Data extracted from a collection
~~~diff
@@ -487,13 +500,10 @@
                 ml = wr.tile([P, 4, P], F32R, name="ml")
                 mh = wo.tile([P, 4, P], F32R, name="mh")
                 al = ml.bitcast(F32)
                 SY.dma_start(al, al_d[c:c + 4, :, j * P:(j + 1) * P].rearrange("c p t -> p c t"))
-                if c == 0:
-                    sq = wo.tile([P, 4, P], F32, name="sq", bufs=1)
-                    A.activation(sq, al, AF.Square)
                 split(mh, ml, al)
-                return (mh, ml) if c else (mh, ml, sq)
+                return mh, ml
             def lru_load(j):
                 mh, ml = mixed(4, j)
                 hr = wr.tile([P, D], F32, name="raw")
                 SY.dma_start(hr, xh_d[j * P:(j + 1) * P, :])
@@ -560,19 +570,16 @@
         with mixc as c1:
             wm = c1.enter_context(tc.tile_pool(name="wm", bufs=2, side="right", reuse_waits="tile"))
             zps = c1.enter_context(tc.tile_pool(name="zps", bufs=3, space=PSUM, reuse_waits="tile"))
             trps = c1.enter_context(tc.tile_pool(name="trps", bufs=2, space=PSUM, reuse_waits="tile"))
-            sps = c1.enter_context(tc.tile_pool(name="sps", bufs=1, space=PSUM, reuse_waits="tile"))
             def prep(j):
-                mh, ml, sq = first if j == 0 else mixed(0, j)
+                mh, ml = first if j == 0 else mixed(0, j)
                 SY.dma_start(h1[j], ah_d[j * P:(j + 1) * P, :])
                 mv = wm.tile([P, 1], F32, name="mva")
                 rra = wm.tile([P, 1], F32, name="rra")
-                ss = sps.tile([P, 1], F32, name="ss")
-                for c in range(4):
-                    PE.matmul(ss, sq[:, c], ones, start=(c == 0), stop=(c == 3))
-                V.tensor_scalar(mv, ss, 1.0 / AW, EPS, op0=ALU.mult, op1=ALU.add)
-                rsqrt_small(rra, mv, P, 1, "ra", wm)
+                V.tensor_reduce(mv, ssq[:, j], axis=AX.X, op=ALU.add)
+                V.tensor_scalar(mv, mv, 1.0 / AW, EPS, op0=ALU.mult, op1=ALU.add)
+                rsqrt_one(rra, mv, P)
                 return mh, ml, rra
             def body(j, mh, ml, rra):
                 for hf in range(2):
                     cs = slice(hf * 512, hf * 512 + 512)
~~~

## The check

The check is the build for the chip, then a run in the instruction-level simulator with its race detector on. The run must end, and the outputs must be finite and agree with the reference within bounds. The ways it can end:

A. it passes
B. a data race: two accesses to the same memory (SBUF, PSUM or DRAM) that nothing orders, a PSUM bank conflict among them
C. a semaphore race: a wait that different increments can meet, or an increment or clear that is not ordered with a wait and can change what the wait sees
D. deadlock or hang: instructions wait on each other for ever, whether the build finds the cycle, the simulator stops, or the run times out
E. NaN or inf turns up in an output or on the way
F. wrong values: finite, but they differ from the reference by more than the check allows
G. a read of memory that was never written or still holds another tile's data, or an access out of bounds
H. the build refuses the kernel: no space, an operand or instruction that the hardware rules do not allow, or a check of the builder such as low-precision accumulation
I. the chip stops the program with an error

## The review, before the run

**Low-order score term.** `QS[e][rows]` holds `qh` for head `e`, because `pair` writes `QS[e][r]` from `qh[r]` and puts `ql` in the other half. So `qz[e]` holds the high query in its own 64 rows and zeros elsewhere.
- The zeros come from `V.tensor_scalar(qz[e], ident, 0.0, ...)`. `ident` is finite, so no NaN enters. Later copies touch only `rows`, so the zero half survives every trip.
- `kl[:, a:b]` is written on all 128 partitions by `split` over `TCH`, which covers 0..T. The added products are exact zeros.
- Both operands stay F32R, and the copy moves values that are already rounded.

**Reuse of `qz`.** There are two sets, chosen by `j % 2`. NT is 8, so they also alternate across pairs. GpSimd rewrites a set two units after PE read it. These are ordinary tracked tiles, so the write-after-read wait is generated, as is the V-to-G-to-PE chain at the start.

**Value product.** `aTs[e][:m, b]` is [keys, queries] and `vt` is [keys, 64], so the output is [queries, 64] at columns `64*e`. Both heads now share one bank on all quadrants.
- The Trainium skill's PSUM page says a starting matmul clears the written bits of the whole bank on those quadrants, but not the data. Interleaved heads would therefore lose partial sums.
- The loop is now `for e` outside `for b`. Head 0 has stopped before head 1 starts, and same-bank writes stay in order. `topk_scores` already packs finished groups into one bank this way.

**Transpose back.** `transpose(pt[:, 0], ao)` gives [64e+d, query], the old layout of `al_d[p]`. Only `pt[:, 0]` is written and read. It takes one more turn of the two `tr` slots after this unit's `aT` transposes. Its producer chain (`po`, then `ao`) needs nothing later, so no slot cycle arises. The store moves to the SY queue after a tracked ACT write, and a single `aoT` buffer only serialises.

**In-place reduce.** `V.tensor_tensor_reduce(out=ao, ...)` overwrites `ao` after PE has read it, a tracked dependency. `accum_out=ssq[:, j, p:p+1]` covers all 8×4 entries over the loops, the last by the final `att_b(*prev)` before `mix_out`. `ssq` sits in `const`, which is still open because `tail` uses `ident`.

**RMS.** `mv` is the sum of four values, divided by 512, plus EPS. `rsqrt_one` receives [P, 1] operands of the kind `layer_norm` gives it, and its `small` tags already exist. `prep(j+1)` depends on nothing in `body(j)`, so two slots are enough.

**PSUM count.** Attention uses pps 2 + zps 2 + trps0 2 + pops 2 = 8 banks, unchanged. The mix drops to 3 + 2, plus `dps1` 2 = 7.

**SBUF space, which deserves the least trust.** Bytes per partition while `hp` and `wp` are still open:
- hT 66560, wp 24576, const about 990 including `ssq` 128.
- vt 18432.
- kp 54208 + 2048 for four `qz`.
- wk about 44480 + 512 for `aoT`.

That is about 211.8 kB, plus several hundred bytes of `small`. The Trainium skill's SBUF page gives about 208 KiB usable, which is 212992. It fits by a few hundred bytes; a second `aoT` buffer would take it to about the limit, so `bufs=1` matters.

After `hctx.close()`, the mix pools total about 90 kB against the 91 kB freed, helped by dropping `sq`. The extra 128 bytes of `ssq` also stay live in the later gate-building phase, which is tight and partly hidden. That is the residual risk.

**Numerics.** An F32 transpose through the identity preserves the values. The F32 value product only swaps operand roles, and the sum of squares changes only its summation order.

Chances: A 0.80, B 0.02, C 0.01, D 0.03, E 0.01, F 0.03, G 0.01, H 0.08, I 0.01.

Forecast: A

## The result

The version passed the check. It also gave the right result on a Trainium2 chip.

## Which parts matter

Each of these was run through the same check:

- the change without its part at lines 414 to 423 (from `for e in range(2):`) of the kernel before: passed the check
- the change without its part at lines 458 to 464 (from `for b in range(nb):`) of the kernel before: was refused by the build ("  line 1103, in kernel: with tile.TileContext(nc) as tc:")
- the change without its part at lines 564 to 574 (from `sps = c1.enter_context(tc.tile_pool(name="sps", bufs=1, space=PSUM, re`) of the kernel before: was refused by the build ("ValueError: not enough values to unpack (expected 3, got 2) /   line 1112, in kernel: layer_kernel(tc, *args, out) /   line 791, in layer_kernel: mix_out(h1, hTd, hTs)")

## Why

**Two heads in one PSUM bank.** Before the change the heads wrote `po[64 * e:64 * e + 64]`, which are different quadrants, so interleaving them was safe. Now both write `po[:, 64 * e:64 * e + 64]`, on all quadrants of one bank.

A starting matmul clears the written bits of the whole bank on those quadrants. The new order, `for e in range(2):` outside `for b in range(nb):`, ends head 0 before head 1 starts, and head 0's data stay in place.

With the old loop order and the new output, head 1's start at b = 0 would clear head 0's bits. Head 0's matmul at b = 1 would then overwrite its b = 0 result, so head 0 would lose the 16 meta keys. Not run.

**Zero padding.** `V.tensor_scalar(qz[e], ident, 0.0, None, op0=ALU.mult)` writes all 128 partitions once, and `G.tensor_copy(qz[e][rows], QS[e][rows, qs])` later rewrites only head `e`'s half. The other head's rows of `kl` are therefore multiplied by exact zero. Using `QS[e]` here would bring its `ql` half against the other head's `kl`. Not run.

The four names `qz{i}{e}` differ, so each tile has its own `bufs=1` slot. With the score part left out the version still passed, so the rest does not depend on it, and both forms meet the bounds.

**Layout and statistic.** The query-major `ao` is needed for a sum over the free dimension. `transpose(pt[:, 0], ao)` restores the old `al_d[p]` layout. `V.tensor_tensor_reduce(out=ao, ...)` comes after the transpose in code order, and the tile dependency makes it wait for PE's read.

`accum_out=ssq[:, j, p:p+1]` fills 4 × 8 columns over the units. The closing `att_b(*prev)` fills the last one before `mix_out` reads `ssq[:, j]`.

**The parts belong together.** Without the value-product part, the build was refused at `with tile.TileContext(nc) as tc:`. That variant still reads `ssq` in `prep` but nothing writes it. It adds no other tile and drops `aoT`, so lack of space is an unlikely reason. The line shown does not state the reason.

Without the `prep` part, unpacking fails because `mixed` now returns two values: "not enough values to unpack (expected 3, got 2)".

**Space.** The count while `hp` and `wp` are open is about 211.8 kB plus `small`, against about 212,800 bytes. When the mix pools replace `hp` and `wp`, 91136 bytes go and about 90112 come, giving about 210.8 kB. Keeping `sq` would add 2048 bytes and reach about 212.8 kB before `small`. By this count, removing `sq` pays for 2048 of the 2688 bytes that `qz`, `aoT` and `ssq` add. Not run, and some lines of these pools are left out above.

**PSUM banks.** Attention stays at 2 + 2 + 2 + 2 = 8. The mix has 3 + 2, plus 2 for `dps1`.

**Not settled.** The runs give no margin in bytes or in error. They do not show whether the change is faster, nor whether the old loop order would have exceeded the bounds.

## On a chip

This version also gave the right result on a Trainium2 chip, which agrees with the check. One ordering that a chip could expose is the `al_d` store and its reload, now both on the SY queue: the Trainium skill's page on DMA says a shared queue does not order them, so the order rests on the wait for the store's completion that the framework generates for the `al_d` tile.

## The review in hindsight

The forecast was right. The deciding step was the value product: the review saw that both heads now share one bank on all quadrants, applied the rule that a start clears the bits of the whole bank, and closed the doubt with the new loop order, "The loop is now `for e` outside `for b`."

**Aim of the exercise**
What is asked for is an exact copy of the lines above from the one containing "D. deadlock or" through the one containing "- Both operands", and only those.

**Response**
D. deadlock or hang: instructions wait on each other for ever, whether the build finds the cycle, the simulator stops, or the run times out
E. NaN or inf turns up in an output or on the way
F. wrong values: finite, but they differ from the reference by more than the check allows
G. a read of memory that was never written or still holds another tile's data, or an access out of bounds
H. the build refuses the kernel: no space, an operand or instruction that the hardware rules do not allow, or a check of the builder such as low-precision accumulation
I. the chip stops the program with an error

## The review, before the run

**Low-order score term.** `QS[e][rows]` holds `qh` for head `e`, because `pair` writes `QS[e][r]` from `qh[r]` and puts `ql` in the other half. So `qz[e]` holds the high query in its own 64 rows and zeros elsewhere.
- The zeros come from `V.tensor_scalar(qz[e], ident, 0.0, ...)`. `ident` is finite, so no NaN enters. Later copies touch only `rows`, so the zero half survives every trip.
- `kl[:, a:b]` is written on all 128 partitions by `split` over `TCH`, which covers 0..T. The added products are exact zeros.
- Both operands stay F32R, and the copy moves values that are already rounded.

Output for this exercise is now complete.